=== Section Start ===

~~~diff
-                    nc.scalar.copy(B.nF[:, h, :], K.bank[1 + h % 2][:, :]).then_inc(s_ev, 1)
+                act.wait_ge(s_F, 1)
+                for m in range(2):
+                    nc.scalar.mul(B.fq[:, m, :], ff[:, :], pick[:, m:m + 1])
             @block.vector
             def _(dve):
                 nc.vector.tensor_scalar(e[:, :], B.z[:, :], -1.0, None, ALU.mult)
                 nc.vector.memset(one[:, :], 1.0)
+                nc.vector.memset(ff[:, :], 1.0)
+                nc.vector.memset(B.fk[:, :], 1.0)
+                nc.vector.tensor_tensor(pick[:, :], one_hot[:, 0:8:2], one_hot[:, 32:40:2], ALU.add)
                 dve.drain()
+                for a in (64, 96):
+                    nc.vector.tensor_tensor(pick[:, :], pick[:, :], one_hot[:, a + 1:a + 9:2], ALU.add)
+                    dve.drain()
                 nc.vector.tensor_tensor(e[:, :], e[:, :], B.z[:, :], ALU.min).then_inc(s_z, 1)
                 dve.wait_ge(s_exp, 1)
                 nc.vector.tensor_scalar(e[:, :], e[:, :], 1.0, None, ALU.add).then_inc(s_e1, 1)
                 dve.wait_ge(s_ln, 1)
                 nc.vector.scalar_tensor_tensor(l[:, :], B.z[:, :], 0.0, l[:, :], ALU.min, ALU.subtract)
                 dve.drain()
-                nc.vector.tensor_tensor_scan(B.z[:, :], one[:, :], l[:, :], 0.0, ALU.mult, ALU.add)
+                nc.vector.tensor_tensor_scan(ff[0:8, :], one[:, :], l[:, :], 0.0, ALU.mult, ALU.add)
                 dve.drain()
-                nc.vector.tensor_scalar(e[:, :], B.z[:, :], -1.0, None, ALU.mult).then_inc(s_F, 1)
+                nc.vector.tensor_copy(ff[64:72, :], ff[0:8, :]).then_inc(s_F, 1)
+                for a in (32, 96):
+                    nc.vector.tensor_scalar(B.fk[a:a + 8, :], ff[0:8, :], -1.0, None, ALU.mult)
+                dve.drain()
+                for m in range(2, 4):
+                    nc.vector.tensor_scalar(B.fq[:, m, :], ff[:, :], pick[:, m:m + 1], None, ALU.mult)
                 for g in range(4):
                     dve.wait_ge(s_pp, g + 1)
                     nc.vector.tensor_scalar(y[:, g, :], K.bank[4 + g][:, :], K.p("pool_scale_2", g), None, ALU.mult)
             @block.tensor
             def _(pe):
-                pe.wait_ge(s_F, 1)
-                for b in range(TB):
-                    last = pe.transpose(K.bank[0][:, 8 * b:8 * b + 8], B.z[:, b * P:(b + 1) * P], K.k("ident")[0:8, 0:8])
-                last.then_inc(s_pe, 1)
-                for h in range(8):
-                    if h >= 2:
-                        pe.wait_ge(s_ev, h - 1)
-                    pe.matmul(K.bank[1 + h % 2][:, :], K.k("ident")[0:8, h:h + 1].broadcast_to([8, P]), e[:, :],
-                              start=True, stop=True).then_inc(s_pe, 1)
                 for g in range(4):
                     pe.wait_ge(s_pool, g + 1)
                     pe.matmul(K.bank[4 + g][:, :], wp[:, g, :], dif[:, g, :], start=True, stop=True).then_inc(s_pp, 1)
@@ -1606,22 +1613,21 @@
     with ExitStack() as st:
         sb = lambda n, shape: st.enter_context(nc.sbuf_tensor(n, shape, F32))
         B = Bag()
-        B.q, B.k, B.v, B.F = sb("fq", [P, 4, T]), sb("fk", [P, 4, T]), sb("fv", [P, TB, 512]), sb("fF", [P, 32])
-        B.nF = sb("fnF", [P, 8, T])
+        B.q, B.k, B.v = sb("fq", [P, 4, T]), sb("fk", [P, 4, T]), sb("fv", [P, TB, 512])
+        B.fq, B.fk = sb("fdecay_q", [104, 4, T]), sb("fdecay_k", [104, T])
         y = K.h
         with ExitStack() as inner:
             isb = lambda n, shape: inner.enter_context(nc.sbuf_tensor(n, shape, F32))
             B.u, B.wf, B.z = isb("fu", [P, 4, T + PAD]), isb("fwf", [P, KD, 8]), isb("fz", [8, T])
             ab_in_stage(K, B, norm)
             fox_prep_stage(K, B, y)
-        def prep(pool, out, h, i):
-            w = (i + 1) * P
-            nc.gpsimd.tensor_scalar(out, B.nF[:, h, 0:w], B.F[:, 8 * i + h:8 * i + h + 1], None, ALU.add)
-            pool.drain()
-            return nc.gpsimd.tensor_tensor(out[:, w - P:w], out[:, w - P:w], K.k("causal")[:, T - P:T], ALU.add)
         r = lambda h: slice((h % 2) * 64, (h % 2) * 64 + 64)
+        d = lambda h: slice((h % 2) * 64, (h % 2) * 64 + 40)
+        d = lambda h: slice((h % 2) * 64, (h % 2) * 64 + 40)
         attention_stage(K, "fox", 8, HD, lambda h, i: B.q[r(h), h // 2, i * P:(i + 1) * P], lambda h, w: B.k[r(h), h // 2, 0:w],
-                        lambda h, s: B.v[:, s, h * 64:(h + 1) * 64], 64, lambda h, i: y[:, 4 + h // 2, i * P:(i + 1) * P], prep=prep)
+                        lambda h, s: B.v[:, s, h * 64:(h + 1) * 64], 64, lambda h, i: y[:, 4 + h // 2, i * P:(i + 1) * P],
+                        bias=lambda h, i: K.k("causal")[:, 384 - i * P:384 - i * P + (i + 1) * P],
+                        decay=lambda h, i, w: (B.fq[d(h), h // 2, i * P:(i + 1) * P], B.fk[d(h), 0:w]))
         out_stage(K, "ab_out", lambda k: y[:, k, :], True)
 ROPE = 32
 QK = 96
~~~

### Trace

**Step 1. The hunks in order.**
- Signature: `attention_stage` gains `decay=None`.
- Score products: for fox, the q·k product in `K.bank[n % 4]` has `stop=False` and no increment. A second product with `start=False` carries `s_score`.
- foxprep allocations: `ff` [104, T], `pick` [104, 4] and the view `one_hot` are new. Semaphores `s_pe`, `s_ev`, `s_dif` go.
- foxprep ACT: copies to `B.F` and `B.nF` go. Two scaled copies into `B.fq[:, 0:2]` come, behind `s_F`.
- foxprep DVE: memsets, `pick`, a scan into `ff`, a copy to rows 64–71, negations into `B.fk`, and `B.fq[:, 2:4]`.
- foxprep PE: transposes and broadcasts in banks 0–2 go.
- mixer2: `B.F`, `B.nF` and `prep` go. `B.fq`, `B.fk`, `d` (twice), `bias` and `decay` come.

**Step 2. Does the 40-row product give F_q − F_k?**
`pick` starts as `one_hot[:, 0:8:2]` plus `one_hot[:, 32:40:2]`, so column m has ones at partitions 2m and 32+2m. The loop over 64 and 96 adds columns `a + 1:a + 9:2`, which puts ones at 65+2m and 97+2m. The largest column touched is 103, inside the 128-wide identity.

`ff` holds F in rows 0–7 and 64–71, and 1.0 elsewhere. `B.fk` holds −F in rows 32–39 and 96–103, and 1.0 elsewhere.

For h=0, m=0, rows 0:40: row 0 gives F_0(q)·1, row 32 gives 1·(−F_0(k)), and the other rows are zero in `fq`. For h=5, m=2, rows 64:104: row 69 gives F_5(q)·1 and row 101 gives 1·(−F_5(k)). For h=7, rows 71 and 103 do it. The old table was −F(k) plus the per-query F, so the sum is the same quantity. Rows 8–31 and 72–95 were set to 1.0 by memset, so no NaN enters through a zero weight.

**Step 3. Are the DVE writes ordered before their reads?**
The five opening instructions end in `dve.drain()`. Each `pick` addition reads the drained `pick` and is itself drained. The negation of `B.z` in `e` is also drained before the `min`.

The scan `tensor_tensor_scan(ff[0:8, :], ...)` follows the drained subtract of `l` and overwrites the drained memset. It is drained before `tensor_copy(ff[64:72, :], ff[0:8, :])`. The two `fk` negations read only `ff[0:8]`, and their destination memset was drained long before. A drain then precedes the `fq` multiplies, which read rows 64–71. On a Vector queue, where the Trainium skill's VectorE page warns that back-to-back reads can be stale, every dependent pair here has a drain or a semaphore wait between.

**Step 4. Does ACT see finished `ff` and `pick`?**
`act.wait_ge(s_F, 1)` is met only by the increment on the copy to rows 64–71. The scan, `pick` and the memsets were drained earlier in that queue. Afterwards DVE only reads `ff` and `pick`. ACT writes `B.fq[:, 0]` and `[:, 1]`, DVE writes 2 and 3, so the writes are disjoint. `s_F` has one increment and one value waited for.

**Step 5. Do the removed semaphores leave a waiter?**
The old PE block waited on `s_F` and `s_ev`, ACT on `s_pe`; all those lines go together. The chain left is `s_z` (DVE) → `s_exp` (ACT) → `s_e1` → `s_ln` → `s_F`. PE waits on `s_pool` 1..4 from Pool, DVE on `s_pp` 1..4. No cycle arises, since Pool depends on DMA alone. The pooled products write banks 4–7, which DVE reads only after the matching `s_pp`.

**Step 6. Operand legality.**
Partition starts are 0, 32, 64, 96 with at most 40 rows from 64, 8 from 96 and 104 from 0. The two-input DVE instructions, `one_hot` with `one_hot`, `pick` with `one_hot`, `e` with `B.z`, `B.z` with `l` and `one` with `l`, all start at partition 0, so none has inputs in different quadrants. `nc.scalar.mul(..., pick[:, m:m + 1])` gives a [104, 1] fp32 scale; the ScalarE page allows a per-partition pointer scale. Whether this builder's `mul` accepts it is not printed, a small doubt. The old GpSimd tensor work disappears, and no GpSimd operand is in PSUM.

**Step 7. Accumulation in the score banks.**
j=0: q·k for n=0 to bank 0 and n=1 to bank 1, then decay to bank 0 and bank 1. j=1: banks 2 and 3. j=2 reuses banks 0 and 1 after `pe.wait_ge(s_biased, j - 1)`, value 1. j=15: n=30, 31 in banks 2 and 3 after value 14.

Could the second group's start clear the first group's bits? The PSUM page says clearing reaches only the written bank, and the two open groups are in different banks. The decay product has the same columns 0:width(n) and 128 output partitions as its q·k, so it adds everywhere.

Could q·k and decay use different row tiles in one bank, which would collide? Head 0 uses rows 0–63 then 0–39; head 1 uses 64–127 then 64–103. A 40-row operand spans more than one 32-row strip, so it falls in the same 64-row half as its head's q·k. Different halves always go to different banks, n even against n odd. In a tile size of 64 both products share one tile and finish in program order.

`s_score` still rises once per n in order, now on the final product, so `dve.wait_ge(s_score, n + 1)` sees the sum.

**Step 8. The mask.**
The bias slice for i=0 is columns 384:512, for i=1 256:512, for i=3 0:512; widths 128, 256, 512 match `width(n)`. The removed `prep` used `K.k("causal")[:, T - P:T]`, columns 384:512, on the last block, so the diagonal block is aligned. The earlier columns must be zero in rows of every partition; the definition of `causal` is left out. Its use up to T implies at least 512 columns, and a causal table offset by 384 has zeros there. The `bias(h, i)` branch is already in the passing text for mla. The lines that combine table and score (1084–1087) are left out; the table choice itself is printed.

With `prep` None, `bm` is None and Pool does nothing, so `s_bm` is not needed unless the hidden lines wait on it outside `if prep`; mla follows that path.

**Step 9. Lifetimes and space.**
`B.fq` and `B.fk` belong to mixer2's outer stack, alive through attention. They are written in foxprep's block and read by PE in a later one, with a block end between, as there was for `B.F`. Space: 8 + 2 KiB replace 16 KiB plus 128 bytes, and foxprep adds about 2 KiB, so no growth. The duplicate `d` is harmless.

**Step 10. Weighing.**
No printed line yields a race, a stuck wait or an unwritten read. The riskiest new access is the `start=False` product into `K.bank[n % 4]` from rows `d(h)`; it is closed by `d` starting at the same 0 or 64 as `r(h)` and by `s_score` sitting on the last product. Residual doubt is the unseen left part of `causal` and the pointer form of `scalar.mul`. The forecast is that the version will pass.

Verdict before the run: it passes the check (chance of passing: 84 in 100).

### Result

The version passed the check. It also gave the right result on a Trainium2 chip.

=== Section End ===

Required work
Take exactly the lines from the one containing "- foxprep ACT: copies" through the one containing "96–103, and 1.0 elsewhere." in the data above, and output them with nothing added.

Output for this exercise
- foxprep ACT: copies to `B.F` and `B.nF` go. Two scaled copies into `B.fq[:, 0:2]` come, behind `s_F`.
- foxprep DVE: memsets, `pick`, a scan into `ff`, a copy to rows 64–71, negations into `B.fk`, and `B.fq[:, 2:4]`.
- foxprep PE: transposes and broadcasts in banks 0–2 go.
- mixer2: `B.F`, `B.nF` and `prep` go. `B.fq`, `B.fk`, `d` (twice), `bias` and `decay` come.

**Step 2. Does the 40-row product give F_q − F_k?**
`pick` starts as `one_hot[:, 0:8:2]` plus `one_hot[:, 32:40:2]`, so column m has ones at partitions 2m and 32+2m. The loop over 64 and 96 adds columns `a + 1:a + 9:2`, which puts ones at 65+2m and 97+2m. The largest column touched is 103, inside the 128-wide identity.

`ff` holds F in rows 0–7 and 64–71, and 1.0 elsewhere. `B.fk` holds −F in rows 32–39 and 96–103, and 1.0 elsewhere.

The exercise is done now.